● PROBLEM DESCRIPTION
Take the entries below and reproduce them word for word.

● Dataset items
################

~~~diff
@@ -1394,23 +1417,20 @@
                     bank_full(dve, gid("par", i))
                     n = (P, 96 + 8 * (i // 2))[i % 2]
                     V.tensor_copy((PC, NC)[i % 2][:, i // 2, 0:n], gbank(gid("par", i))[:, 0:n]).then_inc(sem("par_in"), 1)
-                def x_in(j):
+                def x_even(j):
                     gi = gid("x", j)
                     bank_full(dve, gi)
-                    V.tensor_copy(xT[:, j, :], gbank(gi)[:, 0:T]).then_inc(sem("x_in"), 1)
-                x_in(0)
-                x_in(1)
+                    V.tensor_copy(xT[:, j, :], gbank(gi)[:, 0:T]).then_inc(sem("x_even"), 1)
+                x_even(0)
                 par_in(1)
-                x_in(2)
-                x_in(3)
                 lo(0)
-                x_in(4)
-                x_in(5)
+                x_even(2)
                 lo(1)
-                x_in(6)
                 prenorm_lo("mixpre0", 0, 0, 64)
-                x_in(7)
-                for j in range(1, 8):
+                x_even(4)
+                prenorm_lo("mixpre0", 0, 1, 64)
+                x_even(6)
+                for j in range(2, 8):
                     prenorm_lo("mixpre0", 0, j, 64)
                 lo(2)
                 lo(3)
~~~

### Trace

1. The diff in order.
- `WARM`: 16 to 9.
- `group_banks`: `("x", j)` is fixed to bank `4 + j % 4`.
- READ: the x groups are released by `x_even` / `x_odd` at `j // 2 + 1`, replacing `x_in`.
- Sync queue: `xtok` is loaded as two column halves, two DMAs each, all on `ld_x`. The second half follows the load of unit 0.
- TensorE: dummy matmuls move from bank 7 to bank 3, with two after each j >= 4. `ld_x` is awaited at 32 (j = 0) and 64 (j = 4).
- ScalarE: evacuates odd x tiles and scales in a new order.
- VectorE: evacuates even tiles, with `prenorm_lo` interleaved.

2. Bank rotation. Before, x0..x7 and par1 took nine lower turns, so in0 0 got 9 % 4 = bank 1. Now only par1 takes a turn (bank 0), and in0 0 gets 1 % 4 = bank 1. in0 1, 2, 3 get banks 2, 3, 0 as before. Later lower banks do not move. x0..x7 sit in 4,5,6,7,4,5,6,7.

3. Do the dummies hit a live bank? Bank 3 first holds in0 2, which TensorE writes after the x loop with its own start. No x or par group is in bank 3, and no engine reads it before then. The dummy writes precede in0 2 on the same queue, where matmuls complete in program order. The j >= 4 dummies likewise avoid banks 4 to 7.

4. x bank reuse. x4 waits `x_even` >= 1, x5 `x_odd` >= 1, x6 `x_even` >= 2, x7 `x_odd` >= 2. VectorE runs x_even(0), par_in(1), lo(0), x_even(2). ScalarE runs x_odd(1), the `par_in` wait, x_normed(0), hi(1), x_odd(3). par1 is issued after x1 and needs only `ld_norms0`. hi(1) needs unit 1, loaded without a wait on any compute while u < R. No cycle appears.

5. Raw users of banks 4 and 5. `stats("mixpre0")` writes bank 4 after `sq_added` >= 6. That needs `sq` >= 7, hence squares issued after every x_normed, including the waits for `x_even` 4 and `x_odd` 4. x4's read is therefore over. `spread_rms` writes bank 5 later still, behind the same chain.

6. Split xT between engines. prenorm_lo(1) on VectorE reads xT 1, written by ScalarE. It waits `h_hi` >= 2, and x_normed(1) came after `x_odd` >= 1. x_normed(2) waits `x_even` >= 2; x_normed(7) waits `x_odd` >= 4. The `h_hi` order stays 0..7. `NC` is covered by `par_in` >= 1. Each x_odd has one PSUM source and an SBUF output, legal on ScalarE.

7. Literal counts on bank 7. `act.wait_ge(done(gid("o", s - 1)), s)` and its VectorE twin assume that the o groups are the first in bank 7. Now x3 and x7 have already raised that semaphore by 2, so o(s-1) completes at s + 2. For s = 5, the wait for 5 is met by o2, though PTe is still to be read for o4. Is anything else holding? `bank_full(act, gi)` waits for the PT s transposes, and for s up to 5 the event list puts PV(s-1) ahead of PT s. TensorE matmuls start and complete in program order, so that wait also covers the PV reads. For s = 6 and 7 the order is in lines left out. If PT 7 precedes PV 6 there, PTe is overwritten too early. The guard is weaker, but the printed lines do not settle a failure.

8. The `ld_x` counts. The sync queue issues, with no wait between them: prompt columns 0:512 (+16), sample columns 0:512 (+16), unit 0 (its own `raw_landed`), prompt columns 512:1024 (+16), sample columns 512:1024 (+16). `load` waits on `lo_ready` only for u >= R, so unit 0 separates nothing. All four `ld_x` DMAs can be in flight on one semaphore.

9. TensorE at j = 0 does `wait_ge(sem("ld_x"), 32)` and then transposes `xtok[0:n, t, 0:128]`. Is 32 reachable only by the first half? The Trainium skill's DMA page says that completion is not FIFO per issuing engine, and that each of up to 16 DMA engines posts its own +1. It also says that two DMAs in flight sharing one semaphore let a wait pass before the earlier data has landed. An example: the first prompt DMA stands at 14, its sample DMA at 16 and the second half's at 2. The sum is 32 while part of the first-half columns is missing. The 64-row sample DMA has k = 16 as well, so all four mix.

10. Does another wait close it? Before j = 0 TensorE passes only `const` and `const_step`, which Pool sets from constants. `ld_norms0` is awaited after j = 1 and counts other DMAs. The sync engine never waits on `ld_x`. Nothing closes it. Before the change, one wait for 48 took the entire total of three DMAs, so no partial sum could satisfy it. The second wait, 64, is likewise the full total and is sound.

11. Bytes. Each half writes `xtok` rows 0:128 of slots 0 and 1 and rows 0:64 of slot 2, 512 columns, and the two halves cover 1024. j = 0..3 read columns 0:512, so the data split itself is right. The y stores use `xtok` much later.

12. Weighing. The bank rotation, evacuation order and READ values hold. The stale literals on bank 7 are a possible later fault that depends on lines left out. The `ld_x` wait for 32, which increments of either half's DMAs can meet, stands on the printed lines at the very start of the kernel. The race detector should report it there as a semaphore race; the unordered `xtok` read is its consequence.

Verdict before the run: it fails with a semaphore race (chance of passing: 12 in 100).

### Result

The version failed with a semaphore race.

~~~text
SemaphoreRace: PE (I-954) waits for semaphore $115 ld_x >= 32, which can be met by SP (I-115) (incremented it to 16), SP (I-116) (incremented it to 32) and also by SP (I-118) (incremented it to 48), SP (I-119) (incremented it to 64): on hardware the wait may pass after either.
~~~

################

● RESULT
~~~diff
@@ -1394,23 +1417,20 @@
                     bank_full(dve, gid("par", i))
                     n = (P, 96 + 8 * (i // 2))[i % 2]
                     V.tensor_copy((PC, NC)[i % 2][:, i // 2, 0:n], gbank(gid("par", i))[:, 0:n]).then_inc(sem("par_in"), 1)
-                def x_in(j):
+                def x_even(j):
                     gi = gid("x", j)
                     bank_full(dve, gi)
-                    V.tensor_copy(xT[:, j, :], gbank(gi)[:, 0:T]).then_inc(sem("x_in"), 1)
-                x_in(0)
-                x_in(1)
+                    V.tensor_copy(xT[:, j, :], gbank(gi)[:, 0:T]).then_inc(sem("x_even"), 1)
+                x_even(0)
                 par_in(1)
-                x_in(2)
-                x_in(3)
                 lo(0)
-                x_in(4)
-                x_in(5)
+                x_even(2)
                 lo(1)
-                x_in(6)
                 prenorm_lo("mixpre0", 0, 0, 64)
-                x_in(7)
-                for j in range(1, 8):
+                x_even(4)
+                prenorm_lo("mixpre0", 0, 1, 64)
+                x_even(6)
+                for j in range(2, 8):
                     prenorm_lo("mixpre0", 0, j, 64)
                 lo(2)
                 lo(3)
~~~

### Trace

1. The diff in order.
- `WARM`: 16 to 9.
- `group_banks`: `("x", j)` is fixed to bank `4 + j % 4`.
- READ: the x groups are released by `x_even` / `x_odd` at `j // 2 + 1`, replacing `x_in`.
- Sync queue: `xtok` is loaded as two column halves, two DMAs each, all on `ld_x`. The second half follows the load of unit 0.
- TensorE: dummy matmuls move from bank 7 to bank 3, with two after each j >= 4. `ld_x` is awaited at 32 (j = 0) and 64 (j = 4).
- ScalarE: evacuates odd x tiles and scales in a new order.
- VectorE: evacuates even tiles, with `prenorm_lo` interleaved.

2. Bank rotation. Before, x0..x7 and par1 took nine lower turns, so in0 0 got 9 % 4 = bank 1. Now only par1 takes a turn (bank 0), and in0 0 gets 1 % 4 = bank 1. in0 1, 2, 3 get banks 2, 3, 0 as before. Later lower banks do not move. x0..x7 sit in 4,5,6,7,4,5,6,7.

3. Do the dummies hit a live bank? Bank 3 first holds in0 2, which TensorE writes after the x loop with its own start. No x or par group is in bank 3, and no engine reads it before then. The dummy writes precede in0 2 on the same queue, where matmuls complete in program order. The j >= 4 dummies likewise avoid banks 4 to 7.

4. x bank reuse. x4 waits `x_even` >= 1, x5 `x_odd` >= 1, x6 `x_even` >= 2, x7 `x_odd` >= 2. VectorE runs x_even(0), par_in(1), lo(0), x_even(2). ScalarE runs x_odd(1), the `par_in` wait, x_normed(0), hi(1), x_odd(3). par1 is issued after x1 and needs only `ld_norms0`. hi(1) needs unit 1, loaded without a wait on any compute while u < R. No cycle appears.

5. Raw users of banks 4 and 5. `stats("mixpre0")` writes bank 4 after `sq_added` >= 6. That needs `sq` >= 7, hence squares issued after every x_normed, including the waits for `x_even` 4 and `x_odd` 4. x4's read is therefore over. `spread_rms` writes bank 5 later still, behind the same chain.

6. Split xT between engines. prenorm_lo(1) on VectorE reads xT 1, written by ScalarE. It waits `h_hi` >= 2, and x_normed(1) came after `x_odd` >= 1. x_normed(2) waits `x_even` >= 2; x_normed(7) waits `x_odd` >= 4. The `h_hi` order stays 0..7. `NC` is covered by `par_in` >= 1. Each x_odd has one PSUM source and an SBUF output, legal on ScalarE.

7. Literal counts on bank 7. `act.wait_ge(done(gid("o", s - 1)), s)` and its VectorE twin assume that the o groups are the first in bank 7. Now x3 and x7 have already raised that semaphore by 2, so o(s-1) completes at s + 2. For s = 5, the wait for 5 is met by o2, though PTe is still to be read for o4. Is anything else holding? `bank_full(act, gi)` waits for the PT s transposes, and for s up to 5 the event list puts PV(s-1) ahead of PT s. TensorE matmuls start and complete in program order, so that wait also covers the PV reads. For s = 6 and 7 the order is in lines left out. If PT 7 precedes PV 6 there, PTe is overwritten too early. The guard is weaker, but the printed lines do not settle a failure.

8. The `ld_x` counts. The sync queue issues, with no wait between them: prompt columns 0:512 (+16), sample columns 0:512 (+16), unit 0 (its own `raw_landed`), prompt columns 512:1024 (+16), sample columns 512:1024 (+16). `load` waits on `lo_ready` only for u >= R, so unit 0 separates nothing. All four `ld_x` DMAs can be in flight on one semaphore.

9. TensorE at j = 0 does `wait_ge(sem("ld_x"), 32)` and then transposes `xtok[0:n, t, 0:128]`. Is 32 reachable only by the first half? The Trainium skill's DMA page says that completion is not FIFO per issuing engine, and that each of up to 16 DMA engines posts its own +1. It also says that two DMAs in flight sharing one semaphore let a wait pass before the earlier data has landed. An example: the first prompt DMA stands at 14, its sample DMA at 16 and the second half's at 2. The sum is 32 while part of the first-half columns is missing. The 64-row sample DMA has k = 16 as well, so all four mix.

10. Does another wait close it? Before j = 0 TensorE passes only `const` and `const_step`, which Pool sets from constants. `ld_norms0` is awaited after j = 1 and counts other DMAs. The sync engine never waits on `ld_x`. Nothing closes it. Before the change, one wait for 48 took the entire total of three DMAs, so no partial sum could satisfy it. The second wait, 64, is likewise the full total and is sound.

11. Bytes. Each half writes `xtok` rows 0:128 of slots 0 and 1 and rows 0:64 of slot 2, 512 columns, and the two halves cover 1024. j = 0..3 read columns 0:512, so the data split itself is right. The y stores use `xtok` much later.

12. Weighing. The bank rotation, evacuation order and READ values hold. The stale literals on bank 7 are a possible later fault that depends on lines left out. The `ld_x` wait for 32, which increments of either half's DMAs can meet, stands on the printed lines at the very start of the kernel. The race detector should report it there as a semaphore race; the unordered `xtok` read is its consequence.

Verdict before the run: it fails with a semaphore race (chance of passing: 12 in 100).

### Result

The version failed with a semaphore race.

~~~text
SemaphoreRace: PE (I-954) waits for semaphore $115 ld_x >= 32, which can be met by SP (I-115) (incremented it to 16), SP (I-116) (incremented it to 32) and also by SP (I-118) (incremented it to 48), SP (I-119) (incremented it to 64): on hardware the wait may pass after either.
~~~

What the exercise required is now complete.